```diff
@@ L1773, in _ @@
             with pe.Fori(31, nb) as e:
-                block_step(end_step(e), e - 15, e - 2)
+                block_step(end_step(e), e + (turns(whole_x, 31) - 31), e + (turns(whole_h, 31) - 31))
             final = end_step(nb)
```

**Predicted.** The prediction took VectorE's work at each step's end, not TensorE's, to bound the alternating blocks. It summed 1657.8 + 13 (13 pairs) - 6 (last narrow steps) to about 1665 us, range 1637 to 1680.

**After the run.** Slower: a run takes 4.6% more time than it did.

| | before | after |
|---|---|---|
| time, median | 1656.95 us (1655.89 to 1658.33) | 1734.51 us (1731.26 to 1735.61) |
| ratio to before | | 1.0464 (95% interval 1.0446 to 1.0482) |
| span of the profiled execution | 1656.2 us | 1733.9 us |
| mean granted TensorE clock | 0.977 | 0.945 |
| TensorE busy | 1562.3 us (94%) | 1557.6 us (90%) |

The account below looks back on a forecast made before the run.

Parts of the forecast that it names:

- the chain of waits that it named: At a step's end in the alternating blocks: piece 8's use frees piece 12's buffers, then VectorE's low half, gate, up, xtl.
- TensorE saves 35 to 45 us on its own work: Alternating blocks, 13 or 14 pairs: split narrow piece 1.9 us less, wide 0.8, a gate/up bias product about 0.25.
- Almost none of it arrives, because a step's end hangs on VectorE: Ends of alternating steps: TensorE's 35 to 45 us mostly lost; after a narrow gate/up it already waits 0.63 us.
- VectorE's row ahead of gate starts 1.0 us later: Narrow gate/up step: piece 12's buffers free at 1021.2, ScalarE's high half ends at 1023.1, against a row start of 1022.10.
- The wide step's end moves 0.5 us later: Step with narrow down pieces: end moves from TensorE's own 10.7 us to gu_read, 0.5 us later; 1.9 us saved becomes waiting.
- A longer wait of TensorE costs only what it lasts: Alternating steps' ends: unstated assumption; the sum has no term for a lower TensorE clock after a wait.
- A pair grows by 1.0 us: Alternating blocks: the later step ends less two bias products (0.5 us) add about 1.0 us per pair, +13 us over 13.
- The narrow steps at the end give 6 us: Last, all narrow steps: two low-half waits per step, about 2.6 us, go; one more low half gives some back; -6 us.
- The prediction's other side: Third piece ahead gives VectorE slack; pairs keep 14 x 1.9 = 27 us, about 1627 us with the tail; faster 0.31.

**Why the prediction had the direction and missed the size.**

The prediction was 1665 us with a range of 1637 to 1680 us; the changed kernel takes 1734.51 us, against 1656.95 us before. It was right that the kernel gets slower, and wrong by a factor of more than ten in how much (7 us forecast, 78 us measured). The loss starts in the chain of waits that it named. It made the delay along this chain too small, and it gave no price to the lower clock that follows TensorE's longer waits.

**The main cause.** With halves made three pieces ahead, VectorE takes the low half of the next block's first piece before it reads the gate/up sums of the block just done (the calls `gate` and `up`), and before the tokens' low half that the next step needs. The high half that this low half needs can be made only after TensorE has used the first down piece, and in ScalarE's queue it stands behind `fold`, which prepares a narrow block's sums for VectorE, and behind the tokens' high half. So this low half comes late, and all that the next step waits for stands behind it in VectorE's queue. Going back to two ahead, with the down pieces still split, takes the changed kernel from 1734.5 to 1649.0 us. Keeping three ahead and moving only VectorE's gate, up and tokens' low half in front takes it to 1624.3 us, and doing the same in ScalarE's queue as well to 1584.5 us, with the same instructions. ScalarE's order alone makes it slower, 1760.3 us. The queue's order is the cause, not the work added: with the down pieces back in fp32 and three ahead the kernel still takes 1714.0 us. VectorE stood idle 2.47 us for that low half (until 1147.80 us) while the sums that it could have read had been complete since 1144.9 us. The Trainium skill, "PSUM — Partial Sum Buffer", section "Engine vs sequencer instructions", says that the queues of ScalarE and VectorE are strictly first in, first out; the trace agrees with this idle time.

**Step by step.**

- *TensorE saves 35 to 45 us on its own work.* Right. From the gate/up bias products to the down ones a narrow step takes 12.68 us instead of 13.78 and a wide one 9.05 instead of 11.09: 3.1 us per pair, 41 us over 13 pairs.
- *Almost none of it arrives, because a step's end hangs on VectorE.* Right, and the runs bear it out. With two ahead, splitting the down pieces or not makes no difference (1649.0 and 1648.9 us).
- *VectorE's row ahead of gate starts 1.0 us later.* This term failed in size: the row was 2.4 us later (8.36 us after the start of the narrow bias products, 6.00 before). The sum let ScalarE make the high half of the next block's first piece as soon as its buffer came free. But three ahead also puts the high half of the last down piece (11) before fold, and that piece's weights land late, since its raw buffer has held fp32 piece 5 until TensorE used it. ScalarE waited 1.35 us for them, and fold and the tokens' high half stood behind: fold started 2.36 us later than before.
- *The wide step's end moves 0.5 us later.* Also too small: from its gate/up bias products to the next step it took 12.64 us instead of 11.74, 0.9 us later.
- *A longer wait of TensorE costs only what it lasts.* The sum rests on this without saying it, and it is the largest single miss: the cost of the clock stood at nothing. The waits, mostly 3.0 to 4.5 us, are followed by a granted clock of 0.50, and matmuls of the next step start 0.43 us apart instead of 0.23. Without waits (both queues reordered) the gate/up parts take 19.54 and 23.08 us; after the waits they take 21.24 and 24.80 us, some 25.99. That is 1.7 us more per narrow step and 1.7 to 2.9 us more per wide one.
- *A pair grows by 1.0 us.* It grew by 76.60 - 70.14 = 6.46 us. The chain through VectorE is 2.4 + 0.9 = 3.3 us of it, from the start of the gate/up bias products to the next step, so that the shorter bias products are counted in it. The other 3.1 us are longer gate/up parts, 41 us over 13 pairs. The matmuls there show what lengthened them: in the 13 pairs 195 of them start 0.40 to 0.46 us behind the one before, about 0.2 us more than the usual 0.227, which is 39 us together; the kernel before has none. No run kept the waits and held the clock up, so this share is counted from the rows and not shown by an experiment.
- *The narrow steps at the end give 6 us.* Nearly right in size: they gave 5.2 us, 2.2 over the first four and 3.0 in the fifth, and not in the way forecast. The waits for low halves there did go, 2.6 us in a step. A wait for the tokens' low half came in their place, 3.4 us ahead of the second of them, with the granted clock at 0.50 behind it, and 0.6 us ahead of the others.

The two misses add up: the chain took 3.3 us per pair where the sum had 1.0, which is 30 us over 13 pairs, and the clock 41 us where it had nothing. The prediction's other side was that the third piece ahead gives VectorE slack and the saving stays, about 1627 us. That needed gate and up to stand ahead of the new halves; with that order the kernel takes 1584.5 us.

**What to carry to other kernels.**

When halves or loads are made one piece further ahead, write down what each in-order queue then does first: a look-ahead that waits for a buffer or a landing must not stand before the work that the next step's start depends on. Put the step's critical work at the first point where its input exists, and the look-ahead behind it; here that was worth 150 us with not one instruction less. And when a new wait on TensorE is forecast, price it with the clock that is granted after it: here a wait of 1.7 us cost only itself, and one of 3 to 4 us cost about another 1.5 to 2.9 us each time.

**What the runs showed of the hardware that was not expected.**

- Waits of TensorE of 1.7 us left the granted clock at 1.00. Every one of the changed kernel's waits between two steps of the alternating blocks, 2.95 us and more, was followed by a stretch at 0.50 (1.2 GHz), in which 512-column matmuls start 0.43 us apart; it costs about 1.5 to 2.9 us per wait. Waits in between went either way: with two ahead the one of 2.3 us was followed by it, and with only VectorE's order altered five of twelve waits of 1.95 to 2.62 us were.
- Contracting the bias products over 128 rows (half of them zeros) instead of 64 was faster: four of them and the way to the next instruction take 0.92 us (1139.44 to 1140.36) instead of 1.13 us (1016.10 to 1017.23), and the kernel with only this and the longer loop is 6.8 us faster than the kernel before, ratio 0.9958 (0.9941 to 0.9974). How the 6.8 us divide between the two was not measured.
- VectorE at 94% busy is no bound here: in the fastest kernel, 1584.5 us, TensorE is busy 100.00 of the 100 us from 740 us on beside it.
____________
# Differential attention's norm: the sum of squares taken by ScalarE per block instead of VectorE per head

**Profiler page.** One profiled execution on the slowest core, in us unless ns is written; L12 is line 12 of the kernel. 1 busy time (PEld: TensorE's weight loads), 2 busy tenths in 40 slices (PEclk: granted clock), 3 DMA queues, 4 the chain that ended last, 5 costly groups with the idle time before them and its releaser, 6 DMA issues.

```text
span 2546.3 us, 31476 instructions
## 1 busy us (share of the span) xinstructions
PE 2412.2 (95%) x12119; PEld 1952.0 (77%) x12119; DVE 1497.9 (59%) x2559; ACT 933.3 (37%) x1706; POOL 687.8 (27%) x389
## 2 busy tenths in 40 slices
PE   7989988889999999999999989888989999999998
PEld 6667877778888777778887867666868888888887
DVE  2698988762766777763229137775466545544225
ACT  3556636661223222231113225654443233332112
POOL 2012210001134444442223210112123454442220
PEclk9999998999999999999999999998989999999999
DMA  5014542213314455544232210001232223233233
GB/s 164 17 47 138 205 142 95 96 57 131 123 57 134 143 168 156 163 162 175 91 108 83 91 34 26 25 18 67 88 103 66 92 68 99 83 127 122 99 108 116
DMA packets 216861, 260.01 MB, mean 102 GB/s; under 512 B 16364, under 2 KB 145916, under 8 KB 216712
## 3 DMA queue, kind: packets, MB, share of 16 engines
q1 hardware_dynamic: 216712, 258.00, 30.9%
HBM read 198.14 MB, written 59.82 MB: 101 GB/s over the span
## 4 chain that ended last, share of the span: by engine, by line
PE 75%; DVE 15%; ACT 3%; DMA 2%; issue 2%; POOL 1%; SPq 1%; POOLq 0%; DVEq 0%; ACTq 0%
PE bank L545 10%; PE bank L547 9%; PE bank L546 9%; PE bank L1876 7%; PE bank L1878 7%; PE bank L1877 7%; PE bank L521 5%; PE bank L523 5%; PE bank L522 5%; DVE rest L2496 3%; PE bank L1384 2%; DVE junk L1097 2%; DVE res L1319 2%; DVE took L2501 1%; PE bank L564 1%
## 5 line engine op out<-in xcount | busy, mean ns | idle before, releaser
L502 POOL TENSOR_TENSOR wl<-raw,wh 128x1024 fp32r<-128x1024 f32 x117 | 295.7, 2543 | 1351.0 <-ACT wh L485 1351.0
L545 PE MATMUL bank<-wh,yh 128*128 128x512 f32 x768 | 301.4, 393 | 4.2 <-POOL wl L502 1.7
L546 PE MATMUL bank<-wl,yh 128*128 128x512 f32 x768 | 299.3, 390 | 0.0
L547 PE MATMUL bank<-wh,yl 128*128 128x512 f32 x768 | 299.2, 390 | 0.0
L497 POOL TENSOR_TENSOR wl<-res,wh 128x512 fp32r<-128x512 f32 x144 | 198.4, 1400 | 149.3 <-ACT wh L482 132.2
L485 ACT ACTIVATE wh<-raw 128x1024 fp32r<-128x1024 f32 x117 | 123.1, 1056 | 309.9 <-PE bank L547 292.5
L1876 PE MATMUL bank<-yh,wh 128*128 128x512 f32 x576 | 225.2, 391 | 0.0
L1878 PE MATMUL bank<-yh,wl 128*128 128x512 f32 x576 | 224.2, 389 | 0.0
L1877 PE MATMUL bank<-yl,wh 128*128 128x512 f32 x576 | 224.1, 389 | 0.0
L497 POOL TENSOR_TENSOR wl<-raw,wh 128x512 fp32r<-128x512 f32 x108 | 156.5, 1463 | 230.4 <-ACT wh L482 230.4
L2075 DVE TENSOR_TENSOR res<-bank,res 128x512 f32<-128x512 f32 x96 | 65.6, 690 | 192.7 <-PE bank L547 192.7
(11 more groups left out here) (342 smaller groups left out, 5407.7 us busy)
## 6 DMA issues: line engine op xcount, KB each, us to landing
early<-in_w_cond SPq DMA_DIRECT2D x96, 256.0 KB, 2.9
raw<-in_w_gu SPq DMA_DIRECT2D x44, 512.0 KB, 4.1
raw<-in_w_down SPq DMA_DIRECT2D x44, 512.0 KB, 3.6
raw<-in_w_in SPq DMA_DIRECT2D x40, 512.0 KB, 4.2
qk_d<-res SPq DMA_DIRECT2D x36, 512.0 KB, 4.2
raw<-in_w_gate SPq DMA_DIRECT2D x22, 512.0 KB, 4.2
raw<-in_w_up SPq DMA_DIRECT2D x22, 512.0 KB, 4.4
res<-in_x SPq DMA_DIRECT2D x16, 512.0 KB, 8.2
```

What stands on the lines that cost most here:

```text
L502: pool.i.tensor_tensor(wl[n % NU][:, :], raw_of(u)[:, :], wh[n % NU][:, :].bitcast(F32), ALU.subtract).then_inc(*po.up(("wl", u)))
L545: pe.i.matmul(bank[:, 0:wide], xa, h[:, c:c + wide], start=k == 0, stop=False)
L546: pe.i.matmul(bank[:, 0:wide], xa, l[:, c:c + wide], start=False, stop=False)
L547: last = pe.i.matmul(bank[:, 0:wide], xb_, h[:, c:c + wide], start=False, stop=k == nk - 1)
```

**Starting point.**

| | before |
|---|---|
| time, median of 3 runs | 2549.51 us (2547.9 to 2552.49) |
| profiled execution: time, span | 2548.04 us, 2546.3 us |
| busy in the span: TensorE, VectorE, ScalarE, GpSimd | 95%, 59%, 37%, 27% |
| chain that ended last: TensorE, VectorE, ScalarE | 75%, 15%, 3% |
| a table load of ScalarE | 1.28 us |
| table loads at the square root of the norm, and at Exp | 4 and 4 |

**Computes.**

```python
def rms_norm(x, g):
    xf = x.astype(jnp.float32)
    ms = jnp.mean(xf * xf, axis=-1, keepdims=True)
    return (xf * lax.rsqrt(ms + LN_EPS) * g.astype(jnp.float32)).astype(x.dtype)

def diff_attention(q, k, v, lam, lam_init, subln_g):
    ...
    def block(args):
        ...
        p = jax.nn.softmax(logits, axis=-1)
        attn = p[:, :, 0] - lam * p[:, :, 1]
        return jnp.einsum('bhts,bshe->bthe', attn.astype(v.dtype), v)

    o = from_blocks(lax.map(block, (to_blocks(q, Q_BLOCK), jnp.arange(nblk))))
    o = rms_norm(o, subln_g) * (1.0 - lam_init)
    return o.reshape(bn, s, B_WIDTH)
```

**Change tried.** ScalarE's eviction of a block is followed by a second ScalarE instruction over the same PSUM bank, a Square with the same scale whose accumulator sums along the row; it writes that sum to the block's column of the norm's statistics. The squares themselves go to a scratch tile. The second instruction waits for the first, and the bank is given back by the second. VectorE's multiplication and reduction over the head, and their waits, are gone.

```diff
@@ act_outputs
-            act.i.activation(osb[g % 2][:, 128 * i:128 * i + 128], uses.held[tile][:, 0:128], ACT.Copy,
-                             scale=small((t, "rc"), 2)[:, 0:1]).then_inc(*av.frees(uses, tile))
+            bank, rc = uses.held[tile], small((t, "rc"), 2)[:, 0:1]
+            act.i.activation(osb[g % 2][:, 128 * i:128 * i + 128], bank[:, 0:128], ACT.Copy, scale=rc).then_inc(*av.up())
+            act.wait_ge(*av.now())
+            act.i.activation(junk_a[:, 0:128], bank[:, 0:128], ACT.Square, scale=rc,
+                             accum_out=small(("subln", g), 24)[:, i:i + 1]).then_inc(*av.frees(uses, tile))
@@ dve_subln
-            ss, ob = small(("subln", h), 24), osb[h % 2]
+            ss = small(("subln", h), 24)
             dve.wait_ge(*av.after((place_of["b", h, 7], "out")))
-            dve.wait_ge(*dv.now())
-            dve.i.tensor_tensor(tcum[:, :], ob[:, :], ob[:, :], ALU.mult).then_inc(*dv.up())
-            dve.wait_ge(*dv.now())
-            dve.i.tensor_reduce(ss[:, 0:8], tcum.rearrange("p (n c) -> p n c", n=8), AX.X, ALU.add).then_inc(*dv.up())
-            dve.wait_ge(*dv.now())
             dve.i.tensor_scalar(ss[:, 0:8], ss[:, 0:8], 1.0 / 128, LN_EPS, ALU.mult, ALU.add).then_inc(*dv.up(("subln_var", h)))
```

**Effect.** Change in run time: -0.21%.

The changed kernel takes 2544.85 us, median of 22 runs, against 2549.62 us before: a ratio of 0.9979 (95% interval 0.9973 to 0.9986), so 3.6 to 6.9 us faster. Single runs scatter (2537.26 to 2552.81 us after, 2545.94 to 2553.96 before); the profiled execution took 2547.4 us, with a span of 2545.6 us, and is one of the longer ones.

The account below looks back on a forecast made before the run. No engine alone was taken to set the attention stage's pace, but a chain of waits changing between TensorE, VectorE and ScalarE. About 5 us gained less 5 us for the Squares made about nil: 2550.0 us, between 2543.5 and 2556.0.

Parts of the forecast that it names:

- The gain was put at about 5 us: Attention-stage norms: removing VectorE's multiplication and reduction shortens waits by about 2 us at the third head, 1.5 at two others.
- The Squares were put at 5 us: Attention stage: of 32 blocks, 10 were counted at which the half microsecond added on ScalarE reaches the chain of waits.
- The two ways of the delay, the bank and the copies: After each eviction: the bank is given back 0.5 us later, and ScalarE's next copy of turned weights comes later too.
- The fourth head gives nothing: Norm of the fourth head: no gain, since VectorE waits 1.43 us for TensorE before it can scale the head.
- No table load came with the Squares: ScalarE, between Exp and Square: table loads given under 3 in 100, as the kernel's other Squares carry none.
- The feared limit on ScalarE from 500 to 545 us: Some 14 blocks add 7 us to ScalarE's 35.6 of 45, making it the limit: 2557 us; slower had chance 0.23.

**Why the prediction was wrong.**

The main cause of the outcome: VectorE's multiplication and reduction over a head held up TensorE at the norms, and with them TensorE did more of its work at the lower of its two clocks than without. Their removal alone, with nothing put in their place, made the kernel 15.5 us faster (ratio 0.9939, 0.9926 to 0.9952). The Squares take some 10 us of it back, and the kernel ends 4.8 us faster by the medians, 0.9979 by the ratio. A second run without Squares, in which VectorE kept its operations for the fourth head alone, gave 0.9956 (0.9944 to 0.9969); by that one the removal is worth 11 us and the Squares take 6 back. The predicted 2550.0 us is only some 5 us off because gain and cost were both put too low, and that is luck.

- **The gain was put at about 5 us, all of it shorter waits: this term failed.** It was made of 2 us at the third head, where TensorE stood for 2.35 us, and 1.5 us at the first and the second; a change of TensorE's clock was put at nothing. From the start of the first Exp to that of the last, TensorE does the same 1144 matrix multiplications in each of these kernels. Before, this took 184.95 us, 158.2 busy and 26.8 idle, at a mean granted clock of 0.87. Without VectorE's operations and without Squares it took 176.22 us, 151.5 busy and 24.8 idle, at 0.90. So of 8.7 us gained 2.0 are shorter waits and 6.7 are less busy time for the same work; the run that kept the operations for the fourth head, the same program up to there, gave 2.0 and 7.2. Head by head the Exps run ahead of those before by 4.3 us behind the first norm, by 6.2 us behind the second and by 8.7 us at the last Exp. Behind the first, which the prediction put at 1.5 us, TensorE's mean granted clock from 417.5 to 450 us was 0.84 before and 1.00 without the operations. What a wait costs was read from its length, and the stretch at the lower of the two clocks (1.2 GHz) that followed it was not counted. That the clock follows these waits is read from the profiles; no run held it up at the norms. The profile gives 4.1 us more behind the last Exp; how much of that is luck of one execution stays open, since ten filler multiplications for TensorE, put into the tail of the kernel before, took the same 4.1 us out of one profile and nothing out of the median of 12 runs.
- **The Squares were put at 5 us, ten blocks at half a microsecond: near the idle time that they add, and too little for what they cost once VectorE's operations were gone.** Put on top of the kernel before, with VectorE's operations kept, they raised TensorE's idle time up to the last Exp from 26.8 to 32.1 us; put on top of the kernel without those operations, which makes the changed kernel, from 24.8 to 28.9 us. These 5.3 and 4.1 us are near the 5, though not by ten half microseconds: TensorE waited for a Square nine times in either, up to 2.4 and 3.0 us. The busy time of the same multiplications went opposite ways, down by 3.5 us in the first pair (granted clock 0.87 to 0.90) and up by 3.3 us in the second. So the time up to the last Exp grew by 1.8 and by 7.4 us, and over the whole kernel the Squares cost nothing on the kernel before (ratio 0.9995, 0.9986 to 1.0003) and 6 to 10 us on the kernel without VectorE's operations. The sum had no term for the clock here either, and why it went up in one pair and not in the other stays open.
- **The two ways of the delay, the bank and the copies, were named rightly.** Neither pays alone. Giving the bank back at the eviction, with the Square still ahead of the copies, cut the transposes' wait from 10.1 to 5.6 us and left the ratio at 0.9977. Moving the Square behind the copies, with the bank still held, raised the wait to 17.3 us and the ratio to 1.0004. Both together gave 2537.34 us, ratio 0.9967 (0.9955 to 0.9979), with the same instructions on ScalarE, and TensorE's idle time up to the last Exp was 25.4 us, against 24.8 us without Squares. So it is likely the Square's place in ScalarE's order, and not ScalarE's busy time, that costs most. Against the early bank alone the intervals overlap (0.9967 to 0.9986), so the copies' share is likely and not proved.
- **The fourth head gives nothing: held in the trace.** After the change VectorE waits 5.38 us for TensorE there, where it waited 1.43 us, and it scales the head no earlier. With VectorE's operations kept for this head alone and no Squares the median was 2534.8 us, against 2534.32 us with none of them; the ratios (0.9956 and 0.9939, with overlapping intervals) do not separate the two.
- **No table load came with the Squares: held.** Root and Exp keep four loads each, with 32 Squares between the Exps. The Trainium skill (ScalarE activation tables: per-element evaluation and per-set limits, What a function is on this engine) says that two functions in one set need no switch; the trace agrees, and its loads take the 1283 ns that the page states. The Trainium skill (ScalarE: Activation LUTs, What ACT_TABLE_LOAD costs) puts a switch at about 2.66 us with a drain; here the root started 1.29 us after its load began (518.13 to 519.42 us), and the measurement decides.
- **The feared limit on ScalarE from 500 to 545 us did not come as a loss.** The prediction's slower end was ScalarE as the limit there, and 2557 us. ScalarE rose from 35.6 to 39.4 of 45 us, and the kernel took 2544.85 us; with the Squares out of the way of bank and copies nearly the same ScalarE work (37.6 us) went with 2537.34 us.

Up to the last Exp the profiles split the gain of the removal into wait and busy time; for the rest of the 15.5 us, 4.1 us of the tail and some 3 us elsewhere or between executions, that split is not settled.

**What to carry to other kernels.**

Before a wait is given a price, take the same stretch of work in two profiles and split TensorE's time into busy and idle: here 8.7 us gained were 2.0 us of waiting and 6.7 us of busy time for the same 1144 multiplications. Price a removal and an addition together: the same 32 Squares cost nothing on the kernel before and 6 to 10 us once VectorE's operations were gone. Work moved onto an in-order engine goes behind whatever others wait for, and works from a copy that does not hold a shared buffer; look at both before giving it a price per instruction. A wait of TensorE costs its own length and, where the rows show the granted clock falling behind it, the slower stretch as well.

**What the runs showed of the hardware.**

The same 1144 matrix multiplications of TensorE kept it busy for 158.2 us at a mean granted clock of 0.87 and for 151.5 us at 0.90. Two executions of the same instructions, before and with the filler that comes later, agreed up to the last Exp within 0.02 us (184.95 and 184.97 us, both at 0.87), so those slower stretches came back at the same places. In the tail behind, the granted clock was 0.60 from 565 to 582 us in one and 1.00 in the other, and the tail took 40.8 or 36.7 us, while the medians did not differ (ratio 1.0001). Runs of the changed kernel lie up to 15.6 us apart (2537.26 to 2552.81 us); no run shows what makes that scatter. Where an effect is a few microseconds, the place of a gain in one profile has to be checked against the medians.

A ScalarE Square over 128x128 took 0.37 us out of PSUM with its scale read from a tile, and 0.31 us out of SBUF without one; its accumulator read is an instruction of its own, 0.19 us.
____________
:: WORK TASK ::
Scan the listing and report each line where the word "Almost" shows up.

:: WRITTEN REPLY ::
- Almost none of it arrives, because a step's end hangs on VectorE: Ends of alternating steps: TensorE's 35 to 45 us mostly lost; after a narrow gate/up it already waits 0.63 us.
- *Almost none of it arrives, because a step's end hangs on VectorE.* Right, and the runs bear it out. With two ahead, splitting the down pieces or not makes no difference (1649.0 and 1648.9 us).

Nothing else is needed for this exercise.